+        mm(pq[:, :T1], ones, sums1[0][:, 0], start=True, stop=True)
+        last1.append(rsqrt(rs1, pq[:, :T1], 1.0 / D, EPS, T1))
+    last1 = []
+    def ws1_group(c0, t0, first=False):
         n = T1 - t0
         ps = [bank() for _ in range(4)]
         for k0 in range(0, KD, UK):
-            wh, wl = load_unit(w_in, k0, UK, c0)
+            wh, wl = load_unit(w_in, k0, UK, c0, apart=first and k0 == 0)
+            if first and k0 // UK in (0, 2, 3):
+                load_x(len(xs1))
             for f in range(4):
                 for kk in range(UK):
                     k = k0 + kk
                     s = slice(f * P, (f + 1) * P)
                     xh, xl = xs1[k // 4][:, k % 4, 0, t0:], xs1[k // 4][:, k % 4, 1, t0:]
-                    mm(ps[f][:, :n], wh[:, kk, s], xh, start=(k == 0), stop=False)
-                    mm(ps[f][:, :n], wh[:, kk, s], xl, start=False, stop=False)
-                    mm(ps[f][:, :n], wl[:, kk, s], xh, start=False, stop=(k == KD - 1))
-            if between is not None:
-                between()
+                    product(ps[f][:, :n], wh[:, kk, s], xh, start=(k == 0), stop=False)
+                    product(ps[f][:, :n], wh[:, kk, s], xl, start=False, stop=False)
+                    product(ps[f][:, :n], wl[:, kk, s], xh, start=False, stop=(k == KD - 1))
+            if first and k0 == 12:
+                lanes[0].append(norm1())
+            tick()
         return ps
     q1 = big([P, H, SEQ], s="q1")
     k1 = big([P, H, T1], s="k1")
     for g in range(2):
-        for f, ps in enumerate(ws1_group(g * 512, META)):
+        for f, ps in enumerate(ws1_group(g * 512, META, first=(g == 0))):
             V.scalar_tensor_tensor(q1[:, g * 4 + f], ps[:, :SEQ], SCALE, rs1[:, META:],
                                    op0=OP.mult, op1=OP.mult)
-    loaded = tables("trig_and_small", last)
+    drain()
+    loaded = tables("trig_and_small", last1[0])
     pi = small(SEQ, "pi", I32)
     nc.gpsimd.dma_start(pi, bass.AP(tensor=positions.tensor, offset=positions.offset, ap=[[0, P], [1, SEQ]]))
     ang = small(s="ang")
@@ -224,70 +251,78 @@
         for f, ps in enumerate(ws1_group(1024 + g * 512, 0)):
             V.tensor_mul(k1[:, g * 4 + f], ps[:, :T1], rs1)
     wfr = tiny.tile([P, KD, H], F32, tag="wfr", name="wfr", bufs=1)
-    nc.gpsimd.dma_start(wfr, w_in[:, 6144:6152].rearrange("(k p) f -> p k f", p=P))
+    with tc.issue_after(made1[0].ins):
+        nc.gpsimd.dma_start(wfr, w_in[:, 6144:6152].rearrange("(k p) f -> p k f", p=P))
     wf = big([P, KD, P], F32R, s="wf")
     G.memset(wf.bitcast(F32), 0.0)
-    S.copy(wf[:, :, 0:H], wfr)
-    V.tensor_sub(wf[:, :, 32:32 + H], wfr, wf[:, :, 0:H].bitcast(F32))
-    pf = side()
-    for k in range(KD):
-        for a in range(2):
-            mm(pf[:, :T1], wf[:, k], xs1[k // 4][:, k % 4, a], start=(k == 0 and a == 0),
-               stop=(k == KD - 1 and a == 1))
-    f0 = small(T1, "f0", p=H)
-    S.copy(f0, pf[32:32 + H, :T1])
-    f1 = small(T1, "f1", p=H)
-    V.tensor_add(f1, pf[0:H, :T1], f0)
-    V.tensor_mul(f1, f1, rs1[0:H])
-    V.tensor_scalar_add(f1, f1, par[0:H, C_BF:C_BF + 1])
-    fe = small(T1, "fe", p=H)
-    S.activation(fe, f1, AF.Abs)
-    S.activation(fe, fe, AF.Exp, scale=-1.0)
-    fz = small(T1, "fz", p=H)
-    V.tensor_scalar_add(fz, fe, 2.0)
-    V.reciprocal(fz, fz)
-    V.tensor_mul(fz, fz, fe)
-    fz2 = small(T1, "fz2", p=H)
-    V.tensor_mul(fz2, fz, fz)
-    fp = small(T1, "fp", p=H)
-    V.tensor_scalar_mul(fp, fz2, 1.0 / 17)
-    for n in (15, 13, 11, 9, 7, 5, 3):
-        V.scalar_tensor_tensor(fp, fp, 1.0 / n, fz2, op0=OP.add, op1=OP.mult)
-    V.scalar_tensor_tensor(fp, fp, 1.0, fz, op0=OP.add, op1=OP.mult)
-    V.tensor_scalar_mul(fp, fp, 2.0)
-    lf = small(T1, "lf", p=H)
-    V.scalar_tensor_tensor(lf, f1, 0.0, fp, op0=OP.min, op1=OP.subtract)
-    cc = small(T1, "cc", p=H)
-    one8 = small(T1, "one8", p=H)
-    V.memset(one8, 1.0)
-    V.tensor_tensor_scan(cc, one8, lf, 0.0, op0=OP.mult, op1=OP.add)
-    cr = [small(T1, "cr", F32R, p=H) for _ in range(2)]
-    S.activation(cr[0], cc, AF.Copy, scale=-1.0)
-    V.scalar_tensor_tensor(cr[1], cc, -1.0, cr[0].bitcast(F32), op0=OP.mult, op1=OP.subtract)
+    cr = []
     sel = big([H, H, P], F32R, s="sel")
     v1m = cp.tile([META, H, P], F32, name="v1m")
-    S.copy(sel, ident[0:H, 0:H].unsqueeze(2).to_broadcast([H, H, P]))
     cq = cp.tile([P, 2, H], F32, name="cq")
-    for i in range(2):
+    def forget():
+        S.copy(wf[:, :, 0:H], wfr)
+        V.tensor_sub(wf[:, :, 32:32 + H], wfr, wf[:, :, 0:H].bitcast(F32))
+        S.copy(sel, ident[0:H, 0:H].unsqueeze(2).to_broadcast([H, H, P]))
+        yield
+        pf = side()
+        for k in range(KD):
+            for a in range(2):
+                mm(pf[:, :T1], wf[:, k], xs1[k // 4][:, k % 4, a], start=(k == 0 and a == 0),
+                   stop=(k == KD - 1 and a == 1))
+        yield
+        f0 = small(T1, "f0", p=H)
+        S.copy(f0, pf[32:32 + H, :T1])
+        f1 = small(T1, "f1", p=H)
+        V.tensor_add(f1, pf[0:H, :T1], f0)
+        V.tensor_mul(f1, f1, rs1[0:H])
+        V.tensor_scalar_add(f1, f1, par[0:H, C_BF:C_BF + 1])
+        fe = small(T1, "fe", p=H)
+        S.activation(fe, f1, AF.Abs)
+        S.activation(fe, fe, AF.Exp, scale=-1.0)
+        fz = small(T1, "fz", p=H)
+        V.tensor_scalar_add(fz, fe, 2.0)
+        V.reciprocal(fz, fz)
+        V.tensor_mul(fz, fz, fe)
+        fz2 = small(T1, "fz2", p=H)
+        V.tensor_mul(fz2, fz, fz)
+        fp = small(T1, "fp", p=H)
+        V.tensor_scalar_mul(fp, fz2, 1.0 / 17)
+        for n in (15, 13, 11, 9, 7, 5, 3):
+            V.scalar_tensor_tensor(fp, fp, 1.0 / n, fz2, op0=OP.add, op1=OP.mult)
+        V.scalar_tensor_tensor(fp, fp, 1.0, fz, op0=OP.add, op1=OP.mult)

- - - - - - -

● **Aim of the task**
The full listing, retyped exactly, is the expected answer.

● **Solved problem**
+        mm(pq[:, :T1], ones, sums1[0][:, 0], start=True, stop=True)
+        last1.append(rsqrt(rs1, pq[:, :T1], 1.0 / D, EPS, T1))
+    last1 = []
+    def ws1_group(c0, t0, first=False):
         n = T1 - t0
         ps = [bank() for _ in range(4)]
         for k0 in range(0, KD, UK):
-            wh, wl = load_unit(w_in, k0, UK, c0)
+            wh, wl = load_unit(w_in, k0, UK, c0, apart=first and k0 == 0)
+            if first and k0 // UK in (0, 2, 3):
+                load_x(len(xs1))
             for f in range(4):
                 for kk in range(UK):
                     k = k0 + kk
                     s = slice(f * P, (f + 1) * P)
                     xh, xl = xs1[k // 4][:, k % 4, 0, t0:], xs1[k // 4][:, k % 4, 1, t0:]
-                    mm(ps[f][:, :n], wh[:, kk, s], xh, start=(k == 0), stop=False)
-                    mm(ps[f][:, :n], wh[:, kk, s], xl, start=False, stop=False)
-                    mm(ps[f][:, :n], wl[:, kk, s], xh, start=False, stop=(k == KD - 1))
-            if between is not None:
-                between()
+                    product(ps[f][:, :n], wh[:, kk, s], xh, start=(k == 0), stop=False)
+                    product(ps[f][:, :n], wh[:, kk, s], xl, start=False, stop=False)
+                    product(ps[f][:, :n], wl[:, kk, s], xh, start=False, stop=(k == KD - 1))
+            if first and k0 == 12:
+                lanes[0].append(norm1())
+            tick()
         return ps
     q1 = big([P, H, SEQ], s="q1")
     k1 = big([P, H, T1], s="k1")
     for g in range(2):
-        for f, ps in enumerate(ws1_group(g * 512, META)):
+        for f, ps in enumerate(ws1_group(g * 512, META, first=(g == 0))):
             V.scalar_tensor_tensor(q1[:, g * 4 + f], ps[:, :SEQ], SCALE, rs1[:, META:],
                                    op0=OP.mult, op1=OP.mult)
-    loaded = tables("trig_and_small", last)
+    drain()
+    loaded = tables("trig_and_small", last1[0])
     pi = small(SEQ, "pi", I32)
     nc.gpsimd.dma_start(pi, bass.AP(tensor=positions.tensor, offset=positions.offset, ap=[[0, P], [1, SEQ]]))
     ang = small(s="ang")
@@ -224,70 +251,78 @@
         for f, ps in enumerate(ws1_group(1024 + g * 512, 0)):
             V.tensor_mul(k1[:, g * 4 + f], ps[:, :T1], rs1)
     wfr = tiny.tile([P, KD, H], F32, tag="wfr", name="wfr", bufs=1)
-    nc.gpsimd.dma_start(wfr, w_in[:, 6144:6152].rearrange("(k p) f -> p k f", p=P))
+    with tc.issue_after(made1[0].ins):
+        nc.gpsimd.dma_start(wfr, w_in[:, 6144:6152].rearrange("(k p) f -> p k f", p=P))
     wf = big([P, KD, P], F32R, s="wf")
     G.memset(wf.bitcast(F32), 0.0)
-    S.copy(wf[:, :, 0:H], wfr)
-    V.tensor_sub(wf[:, :, 32:32 + H], wfr, wf[:, :, 0:H].bitcast(F32))
-    pf = side()
-    for k in range(KD):
-        for a in range(2):
-            mm(pf[:, :T1], wf[:, k], xs1[k // 4][:, k % 4, a], start=(k == 0 and a == 0),
-               stop=(k == KD - 1 and a == 1))
-    f0 = small(T1, "f0", p=H)
-    S.copy(f0, pf[32:32 + H, :T1])
-    f1 = small(T1, "f1", p=H)
-    V.tensor_add(f1, pf[0:H, :T1], f0)
-    V.tensor_mul(f1, f1, rs1[0:H])
-    V.tensor_scalar_add(f1, f1, par[0:H, C_BF:C_BF + 1])
-    fe = small(T1, "fe", p=H)
-    S.activation(fe, f1, AF.Abs)
-    S.activation(fe, fe, AF.Exp, scale=-1.0)
-    fz = small(T1, "fz", p=H)
-    V.tensor_scalar_add(fz, fe, 2.0)
-    V.reciprocal(fz, fz)
-    V.tensor_mul(fz, fz, fe)
-    fz2 = small(T1, "fz2", p=H)
-    V.tensor_mul(fz2, fz, fz)
-    fp = small(T1, "fp", p=H)
-    V.tensor_scalar_mul(fp, fz2, 1.0 / 17)
-    for n in (15, 13, 11, 9, 7, 5, 3):
-        V.scalar_tensor_tensor(fp, fp, 1.0 / n, fz2, op0=OP.add, op1=OP.mult)
-    V.scalar_tensor_tensor(fp, fp, 1.0, fz, op0=OP.add, op1=OP.mult)
-    V.tensor_scalar_mul(fp, fp, 2.0)
-    lf = small(T1, "lf", p=H)
-    V.scalar_tensor_tensor(lf, f1, 0.0, fp, op0=OP.min, op1=OP.subtract)
-    cc = small(T1, "cc", p=H)
-    one8 = small(T1, "one8", p=H)
-    V.memset(one8, 1.0)
-    V.tensor_tensor_scan(cc, one8, lf, 0.0, op0=OP.mult, op1=OP.add)
-    cr = [small(T1, "cr", F32R, p=H) for _ in range(2)]
-    S.activation(cr[0], cc, AF.Copy, scale=-1.0)
-    V.scalar_tensor_tensor(cr[1], cc, -1.0, cr[0].bitcast(F32), op0=OP.mult, op1=OP.subtract)
+    cr = []
     sel = big([H, H, P], F32R, s="sel")
     v1m = cp.tile([META, H, P], F32, name="v1m")
-    S.copy(sel, ident[0:H, 0:H].unsqueeze(2).to_broadcast([H, H, P]))
     cq = cp.tile([P, 2, H], F32, name="cq")
-    for i in range(2):
+    def forget():
+        S.copy(wf[:, :, 0:H], wfr)
+        V.tensor_sub(wf[:, :, 32:32 + H], wfr, wf[:, :, 0:H].bitcast(F32))
+        S.copy(sel, ident[0:H, 0:H].unsqueeze(2).to_broadcast([H, H, P]))
+        yield
+        pf = side()
+        for k in range(KD):
+            for a in range(2):
+                mm(pf[:, :T1], wf[:, k], xs1[k // 4][:, k % 4, a], start=(k == 0 and a == 0),
+                   stop=(k == KD - 1 and a == 1))
+        yield
+        f0 = small(T1, "f0", p=H)
+        S.copy(f0, pf[32:32 + H, :T1])
+        f1 = small(T1, "f1", p=H)
+        V.tensor_add(f1, pf[0:H, :T1], f0)
+        V.tensor_mul(f1, f1, rs1[0:H])
+        V.tensor_scalar_add(f1, f1, par[0:H, C_BF:C_BF + 1])
+        fe = small(T1, "fe", p=H)
+        S.activation(fe, f1, AF.Abs)
+        S.activation(fe, fe, AF.Exp, scale=-1.0)
+        fz = small(T1, "fz", p=H)
+        V.tensor_scalar_add(fz, fe, 2.0)
+        V.reciprocal(fz, fz)
+        V.tensor_mul(fz, fz, fe)
+        fz2 = small(T1, "fz2", p=H)
+        V.tensor_mul(fz2, fz, fz)
+        fp = small(T1, "fp", p=H)
+        V.tensor_scalar_mul(fp, fz2, 1.0 / 17)
+        for n in (15, 13, 11, 9, 7, 5, 3):
+            V.scalar_tensor_tensor(fp, fp, 1.0 / n, fz2, op0=OP.add, op1=OP.mult)
+        V.scalar_tensor_tensor(fp, fp, 1.0, fz, op0=OP.add, op1=OP.mult)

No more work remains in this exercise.